▶ **Task item**
Read through the material below and find each line that has the word "rewritten"; copy it.

—————

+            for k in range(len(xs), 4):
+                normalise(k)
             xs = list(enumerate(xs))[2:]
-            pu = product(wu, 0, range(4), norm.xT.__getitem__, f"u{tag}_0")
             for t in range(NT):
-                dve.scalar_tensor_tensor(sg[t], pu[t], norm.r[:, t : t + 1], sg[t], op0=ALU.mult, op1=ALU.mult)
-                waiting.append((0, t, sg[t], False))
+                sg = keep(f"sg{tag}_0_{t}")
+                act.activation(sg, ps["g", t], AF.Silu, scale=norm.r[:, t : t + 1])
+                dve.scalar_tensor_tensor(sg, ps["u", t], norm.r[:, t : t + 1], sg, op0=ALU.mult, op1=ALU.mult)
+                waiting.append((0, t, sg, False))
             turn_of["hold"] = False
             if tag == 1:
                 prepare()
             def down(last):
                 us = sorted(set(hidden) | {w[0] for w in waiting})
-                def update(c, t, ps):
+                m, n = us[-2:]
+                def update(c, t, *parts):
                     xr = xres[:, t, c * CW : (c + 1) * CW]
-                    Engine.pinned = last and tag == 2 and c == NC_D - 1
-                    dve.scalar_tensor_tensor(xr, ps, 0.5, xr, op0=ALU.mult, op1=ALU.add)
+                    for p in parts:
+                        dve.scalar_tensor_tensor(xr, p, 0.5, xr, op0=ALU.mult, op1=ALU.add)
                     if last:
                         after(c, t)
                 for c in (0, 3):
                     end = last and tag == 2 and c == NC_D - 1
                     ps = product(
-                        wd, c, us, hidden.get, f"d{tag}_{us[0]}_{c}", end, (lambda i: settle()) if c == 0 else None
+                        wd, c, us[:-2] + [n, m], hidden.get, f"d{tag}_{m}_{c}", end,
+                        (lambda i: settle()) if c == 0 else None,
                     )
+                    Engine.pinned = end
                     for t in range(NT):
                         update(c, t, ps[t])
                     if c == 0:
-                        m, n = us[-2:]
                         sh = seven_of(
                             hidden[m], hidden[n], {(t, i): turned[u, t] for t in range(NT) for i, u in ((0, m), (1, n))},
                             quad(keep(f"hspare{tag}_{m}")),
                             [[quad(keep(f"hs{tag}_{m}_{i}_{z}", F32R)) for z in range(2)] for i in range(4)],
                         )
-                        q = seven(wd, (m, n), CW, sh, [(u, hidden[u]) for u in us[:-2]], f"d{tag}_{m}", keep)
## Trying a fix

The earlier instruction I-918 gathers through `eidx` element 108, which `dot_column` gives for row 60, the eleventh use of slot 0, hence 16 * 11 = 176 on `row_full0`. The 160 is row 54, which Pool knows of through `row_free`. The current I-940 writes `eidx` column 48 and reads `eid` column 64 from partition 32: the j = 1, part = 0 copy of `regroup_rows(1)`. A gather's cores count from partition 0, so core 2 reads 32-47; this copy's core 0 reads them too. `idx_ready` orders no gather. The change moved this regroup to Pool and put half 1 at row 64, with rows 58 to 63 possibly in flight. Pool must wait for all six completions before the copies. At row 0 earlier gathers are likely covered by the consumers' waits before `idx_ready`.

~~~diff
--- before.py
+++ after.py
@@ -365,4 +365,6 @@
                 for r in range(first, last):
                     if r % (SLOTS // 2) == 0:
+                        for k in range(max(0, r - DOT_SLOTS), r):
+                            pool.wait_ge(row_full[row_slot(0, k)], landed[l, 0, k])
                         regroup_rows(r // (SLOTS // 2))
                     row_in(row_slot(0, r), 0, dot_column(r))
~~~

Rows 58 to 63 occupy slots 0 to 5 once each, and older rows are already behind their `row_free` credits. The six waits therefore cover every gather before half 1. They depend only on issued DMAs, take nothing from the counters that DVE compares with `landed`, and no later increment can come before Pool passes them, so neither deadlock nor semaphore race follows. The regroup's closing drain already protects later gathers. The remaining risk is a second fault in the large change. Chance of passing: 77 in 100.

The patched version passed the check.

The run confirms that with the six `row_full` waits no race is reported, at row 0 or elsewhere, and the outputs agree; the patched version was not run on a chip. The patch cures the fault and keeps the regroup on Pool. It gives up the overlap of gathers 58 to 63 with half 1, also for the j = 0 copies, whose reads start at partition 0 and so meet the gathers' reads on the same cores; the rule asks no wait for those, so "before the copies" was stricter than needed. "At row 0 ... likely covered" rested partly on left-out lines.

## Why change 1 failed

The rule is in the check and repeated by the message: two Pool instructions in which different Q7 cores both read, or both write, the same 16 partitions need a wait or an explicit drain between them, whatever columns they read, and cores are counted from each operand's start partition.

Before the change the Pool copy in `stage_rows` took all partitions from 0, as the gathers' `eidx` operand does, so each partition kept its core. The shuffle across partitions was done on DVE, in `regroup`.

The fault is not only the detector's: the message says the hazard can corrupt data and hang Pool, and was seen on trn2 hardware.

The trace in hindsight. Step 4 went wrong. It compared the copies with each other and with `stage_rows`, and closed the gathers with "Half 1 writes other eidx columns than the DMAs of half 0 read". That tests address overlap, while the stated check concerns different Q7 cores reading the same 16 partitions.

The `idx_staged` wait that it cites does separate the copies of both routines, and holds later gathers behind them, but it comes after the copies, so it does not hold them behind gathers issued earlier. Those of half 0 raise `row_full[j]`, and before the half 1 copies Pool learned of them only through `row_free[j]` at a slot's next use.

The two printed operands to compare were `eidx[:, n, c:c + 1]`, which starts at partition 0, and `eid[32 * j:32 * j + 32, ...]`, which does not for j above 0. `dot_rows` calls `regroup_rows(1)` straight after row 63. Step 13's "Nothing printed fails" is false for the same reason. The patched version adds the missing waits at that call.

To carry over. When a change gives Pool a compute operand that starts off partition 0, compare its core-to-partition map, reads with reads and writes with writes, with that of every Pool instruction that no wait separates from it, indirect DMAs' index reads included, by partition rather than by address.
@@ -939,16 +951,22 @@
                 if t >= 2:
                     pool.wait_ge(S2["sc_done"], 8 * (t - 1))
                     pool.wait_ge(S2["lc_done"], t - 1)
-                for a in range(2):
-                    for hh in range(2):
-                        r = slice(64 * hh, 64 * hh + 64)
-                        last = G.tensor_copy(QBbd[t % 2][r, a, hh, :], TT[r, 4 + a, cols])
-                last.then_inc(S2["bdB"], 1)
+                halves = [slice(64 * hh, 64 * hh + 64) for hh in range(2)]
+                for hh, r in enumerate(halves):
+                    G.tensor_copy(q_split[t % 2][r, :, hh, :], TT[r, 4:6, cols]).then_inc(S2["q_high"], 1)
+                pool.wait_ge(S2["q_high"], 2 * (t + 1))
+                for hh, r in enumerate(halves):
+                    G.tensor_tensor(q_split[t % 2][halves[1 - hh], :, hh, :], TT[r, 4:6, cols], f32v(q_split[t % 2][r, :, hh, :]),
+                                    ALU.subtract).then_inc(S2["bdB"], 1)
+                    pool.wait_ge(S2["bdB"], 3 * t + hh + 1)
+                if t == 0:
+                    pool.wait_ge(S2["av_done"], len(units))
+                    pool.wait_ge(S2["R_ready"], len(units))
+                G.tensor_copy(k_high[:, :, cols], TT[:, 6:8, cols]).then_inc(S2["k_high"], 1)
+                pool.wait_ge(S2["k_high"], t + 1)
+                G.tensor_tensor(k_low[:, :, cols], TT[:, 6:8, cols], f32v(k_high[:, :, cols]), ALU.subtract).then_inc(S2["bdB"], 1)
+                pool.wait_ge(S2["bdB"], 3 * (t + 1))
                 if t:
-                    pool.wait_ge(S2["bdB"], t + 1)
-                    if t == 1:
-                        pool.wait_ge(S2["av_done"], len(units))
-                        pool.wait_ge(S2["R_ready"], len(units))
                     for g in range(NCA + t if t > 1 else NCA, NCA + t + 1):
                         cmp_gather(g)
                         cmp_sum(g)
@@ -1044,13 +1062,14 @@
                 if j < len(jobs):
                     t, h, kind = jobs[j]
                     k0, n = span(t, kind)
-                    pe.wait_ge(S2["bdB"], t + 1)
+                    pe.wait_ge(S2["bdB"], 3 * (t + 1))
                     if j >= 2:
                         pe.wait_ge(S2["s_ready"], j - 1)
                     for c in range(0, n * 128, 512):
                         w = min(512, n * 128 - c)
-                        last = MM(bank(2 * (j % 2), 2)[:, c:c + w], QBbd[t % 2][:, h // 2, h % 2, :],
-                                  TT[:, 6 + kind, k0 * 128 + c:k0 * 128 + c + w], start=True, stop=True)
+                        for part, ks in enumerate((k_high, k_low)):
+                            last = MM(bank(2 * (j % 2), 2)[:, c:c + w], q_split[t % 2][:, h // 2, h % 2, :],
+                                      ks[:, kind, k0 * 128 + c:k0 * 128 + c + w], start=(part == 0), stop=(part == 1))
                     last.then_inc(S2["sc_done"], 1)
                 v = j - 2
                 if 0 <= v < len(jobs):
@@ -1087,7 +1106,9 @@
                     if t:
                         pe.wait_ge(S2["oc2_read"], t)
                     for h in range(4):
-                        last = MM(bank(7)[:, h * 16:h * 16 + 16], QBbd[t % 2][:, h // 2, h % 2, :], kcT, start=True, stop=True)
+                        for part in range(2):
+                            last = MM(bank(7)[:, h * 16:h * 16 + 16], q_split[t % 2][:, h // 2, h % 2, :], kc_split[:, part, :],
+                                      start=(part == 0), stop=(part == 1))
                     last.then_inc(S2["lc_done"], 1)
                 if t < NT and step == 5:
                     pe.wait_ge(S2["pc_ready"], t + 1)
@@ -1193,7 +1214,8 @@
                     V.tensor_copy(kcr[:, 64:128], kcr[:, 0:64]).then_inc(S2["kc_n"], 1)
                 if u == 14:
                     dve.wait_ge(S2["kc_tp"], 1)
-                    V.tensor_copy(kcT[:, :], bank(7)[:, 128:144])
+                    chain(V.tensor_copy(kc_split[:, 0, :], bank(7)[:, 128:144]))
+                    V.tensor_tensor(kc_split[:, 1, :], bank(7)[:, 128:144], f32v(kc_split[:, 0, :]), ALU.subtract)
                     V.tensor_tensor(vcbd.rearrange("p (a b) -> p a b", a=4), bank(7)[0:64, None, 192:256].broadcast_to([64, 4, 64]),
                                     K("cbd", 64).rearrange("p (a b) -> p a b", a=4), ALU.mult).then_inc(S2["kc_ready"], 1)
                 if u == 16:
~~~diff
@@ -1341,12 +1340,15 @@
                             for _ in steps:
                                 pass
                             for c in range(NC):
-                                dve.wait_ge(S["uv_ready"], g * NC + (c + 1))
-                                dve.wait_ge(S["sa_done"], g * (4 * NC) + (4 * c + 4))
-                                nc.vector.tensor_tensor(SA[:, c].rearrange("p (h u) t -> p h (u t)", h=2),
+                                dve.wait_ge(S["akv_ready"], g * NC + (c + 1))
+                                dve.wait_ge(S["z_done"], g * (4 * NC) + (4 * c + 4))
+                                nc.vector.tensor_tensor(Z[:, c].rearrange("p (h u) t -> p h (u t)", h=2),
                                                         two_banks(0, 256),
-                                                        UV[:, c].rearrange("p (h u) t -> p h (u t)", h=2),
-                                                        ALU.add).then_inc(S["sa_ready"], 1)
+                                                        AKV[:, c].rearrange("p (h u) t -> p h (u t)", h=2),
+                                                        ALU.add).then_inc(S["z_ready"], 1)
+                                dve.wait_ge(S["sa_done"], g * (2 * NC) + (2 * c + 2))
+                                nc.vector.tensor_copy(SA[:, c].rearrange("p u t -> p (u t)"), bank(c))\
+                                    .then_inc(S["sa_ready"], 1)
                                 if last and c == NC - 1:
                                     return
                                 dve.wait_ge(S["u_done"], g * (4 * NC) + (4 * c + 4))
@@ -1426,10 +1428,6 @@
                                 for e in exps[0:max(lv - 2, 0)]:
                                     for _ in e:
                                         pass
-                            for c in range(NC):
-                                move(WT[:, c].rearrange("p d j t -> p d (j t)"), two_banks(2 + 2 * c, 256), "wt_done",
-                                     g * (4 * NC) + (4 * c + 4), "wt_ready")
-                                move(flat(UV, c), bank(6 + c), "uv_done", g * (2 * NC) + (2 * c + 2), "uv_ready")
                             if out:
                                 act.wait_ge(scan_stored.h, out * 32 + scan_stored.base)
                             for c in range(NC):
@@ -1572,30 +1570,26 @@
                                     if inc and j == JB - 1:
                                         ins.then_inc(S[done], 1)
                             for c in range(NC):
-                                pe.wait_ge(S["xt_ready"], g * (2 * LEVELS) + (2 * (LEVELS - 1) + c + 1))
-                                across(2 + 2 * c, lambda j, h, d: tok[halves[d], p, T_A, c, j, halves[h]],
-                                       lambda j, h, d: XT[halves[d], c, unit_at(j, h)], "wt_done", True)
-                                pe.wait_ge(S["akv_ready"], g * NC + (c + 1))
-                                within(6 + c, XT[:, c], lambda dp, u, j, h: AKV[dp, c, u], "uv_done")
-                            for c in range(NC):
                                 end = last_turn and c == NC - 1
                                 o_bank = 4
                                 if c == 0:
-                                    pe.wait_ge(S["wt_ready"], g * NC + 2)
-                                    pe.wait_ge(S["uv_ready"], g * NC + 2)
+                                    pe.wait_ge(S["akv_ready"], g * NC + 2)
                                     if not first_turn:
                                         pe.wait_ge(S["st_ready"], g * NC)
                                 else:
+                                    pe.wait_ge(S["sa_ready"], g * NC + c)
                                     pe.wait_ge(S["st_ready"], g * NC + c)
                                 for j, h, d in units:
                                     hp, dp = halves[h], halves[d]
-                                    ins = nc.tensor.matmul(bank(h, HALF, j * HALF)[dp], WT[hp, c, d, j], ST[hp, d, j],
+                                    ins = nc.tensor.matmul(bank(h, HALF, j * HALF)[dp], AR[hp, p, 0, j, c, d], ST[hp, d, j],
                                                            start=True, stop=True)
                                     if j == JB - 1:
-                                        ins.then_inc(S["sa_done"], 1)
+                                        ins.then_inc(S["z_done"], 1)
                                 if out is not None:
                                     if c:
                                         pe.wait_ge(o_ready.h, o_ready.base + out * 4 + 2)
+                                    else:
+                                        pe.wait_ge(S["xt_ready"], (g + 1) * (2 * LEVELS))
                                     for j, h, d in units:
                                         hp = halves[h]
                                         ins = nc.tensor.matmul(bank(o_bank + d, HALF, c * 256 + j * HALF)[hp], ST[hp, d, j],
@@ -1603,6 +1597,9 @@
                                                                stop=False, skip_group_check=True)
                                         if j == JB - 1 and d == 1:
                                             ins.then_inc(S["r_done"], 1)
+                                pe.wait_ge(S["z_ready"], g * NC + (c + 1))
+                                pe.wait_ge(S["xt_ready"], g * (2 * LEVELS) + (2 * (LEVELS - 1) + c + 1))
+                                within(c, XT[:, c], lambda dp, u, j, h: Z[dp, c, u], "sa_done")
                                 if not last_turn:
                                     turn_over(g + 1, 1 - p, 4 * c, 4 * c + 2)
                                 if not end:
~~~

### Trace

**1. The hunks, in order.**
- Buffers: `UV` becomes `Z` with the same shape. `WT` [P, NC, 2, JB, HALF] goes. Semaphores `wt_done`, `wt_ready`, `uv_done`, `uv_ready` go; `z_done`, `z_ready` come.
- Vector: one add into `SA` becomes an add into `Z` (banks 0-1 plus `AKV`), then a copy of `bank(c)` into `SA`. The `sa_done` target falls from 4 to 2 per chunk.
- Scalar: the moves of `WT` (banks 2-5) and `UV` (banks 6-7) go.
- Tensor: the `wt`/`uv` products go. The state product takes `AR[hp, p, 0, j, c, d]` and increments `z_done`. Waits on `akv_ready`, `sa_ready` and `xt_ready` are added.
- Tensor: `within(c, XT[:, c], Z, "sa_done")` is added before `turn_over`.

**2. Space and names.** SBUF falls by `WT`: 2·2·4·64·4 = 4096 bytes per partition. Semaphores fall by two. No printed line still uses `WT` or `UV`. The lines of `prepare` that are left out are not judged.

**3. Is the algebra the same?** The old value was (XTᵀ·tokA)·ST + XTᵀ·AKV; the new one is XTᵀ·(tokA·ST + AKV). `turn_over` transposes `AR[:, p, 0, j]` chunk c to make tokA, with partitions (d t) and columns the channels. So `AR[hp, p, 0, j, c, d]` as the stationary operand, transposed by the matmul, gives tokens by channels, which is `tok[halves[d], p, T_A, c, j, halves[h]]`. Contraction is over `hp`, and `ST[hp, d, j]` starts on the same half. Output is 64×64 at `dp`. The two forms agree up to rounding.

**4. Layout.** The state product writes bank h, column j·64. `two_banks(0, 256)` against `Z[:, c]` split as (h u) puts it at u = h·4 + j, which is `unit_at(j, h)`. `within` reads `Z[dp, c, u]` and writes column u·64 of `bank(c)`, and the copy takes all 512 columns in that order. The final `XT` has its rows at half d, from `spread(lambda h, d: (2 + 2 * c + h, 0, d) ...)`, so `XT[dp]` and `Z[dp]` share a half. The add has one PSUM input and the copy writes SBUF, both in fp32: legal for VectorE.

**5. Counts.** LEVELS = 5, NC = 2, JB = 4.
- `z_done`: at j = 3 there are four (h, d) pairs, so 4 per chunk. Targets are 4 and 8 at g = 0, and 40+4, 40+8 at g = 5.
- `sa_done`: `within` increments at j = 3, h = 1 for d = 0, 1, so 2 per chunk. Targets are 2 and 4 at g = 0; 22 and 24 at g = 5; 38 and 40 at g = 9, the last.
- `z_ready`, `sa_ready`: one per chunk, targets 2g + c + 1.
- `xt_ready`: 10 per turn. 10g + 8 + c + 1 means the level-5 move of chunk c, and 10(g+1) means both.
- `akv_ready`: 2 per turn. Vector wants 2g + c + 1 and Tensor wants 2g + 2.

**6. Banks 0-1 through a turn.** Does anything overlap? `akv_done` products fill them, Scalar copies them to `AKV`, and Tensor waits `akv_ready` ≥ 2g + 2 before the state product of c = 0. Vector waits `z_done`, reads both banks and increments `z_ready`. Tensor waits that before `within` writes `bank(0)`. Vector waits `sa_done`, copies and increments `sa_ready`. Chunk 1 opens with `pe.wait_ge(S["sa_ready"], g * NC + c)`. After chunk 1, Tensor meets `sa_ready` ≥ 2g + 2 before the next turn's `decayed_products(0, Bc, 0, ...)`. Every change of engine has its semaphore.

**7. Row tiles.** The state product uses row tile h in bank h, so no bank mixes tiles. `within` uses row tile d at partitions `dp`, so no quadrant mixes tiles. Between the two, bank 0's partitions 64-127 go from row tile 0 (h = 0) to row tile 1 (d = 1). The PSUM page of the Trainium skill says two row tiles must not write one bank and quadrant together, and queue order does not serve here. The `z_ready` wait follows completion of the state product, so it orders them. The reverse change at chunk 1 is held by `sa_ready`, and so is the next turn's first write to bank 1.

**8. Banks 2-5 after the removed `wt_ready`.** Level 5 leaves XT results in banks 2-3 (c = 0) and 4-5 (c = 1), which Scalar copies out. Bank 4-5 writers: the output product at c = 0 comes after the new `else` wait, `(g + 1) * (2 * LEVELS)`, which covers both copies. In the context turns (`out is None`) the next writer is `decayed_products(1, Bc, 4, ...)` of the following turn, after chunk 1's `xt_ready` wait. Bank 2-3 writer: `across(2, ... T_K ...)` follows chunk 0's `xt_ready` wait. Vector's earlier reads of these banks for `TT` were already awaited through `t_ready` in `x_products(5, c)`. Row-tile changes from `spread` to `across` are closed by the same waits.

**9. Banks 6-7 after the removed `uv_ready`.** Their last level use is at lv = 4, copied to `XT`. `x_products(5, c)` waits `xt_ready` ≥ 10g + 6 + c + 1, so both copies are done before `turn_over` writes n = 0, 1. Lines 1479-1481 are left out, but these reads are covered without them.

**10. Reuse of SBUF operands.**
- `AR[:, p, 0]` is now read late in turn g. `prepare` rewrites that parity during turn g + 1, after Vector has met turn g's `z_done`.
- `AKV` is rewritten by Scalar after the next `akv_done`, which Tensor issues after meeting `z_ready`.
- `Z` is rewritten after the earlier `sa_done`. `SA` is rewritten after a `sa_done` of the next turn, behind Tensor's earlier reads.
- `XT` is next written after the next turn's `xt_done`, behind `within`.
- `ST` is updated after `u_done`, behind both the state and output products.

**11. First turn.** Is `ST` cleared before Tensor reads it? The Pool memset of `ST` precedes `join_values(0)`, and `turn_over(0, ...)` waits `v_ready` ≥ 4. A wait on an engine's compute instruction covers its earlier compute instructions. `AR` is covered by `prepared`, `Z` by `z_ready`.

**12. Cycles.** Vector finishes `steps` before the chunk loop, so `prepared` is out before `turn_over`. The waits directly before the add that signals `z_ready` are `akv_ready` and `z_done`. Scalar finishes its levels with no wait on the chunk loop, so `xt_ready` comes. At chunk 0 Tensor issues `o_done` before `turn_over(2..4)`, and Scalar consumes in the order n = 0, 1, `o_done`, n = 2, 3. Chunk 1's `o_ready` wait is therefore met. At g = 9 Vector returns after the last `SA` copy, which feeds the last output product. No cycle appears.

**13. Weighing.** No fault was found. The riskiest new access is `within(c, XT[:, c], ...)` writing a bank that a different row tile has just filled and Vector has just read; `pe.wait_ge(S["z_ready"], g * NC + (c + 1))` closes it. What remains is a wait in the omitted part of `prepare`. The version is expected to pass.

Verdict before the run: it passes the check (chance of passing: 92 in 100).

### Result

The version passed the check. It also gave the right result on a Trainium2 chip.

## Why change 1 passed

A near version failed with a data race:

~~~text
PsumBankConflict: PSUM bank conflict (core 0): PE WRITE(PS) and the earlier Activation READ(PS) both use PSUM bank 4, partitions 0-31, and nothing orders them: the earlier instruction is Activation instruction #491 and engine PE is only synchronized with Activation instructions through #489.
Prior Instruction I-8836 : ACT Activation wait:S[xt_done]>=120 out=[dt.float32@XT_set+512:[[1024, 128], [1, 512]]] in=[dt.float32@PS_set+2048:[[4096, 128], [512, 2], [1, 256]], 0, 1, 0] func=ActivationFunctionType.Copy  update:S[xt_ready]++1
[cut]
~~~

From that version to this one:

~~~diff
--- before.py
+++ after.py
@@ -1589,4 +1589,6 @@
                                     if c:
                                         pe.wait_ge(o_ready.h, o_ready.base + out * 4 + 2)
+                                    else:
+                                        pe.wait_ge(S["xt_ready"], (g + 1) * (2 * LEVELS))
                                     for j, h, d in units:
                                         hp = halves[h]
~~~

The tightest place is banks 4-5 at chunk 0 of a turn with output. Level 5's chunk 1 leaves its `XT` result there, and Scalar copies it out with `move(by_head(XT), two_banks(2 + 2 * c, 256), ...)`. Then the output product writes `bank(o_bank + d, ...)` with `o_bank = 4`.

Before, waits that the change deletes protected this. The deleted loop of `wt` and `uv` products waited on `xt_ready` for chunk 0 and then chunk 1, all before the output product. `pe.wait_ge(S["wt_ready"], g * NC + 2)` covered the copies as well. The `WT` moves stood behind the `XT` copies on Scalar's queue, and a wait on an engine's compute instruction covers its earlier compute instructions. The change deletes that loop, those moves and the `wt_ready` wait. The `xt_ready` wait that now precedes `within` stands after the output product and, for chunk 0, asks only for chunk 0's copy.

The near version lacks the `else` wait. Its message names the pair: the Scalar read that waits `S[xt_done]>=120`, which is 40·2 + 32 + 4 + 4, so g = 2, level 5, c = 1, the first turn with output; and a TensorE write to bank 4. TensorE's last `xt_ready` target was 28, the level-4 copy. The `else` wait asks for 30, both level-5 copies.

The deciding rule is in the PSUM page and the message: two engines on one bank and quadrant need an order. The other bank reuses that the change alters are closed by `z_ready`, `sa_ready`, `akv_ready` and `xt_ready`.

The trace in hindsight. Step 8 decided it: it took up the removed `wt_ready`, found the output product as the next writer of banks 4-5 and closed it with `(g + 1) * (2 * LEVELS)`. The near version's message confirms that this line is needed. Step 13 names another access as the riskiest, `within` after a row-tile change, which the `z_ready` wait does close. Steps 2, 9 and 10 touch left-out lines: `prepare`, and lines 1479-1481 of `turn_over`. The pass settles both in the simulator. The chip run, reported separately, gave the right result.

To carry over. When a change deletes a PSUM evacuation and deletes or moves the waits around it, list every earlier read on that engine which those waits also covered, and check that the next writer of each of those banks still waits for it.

—————

▶ **Reply to the exercise**
- `AKV` is rewritten by Scalar after the next `akv_done`, which Tensor issues after meeting `z_ready`.
- `Z` is rewritten after the earlier `sa_done`. `SA` is rewritten after a `sa_done` of the next turn, behind Tensor's earlier reads.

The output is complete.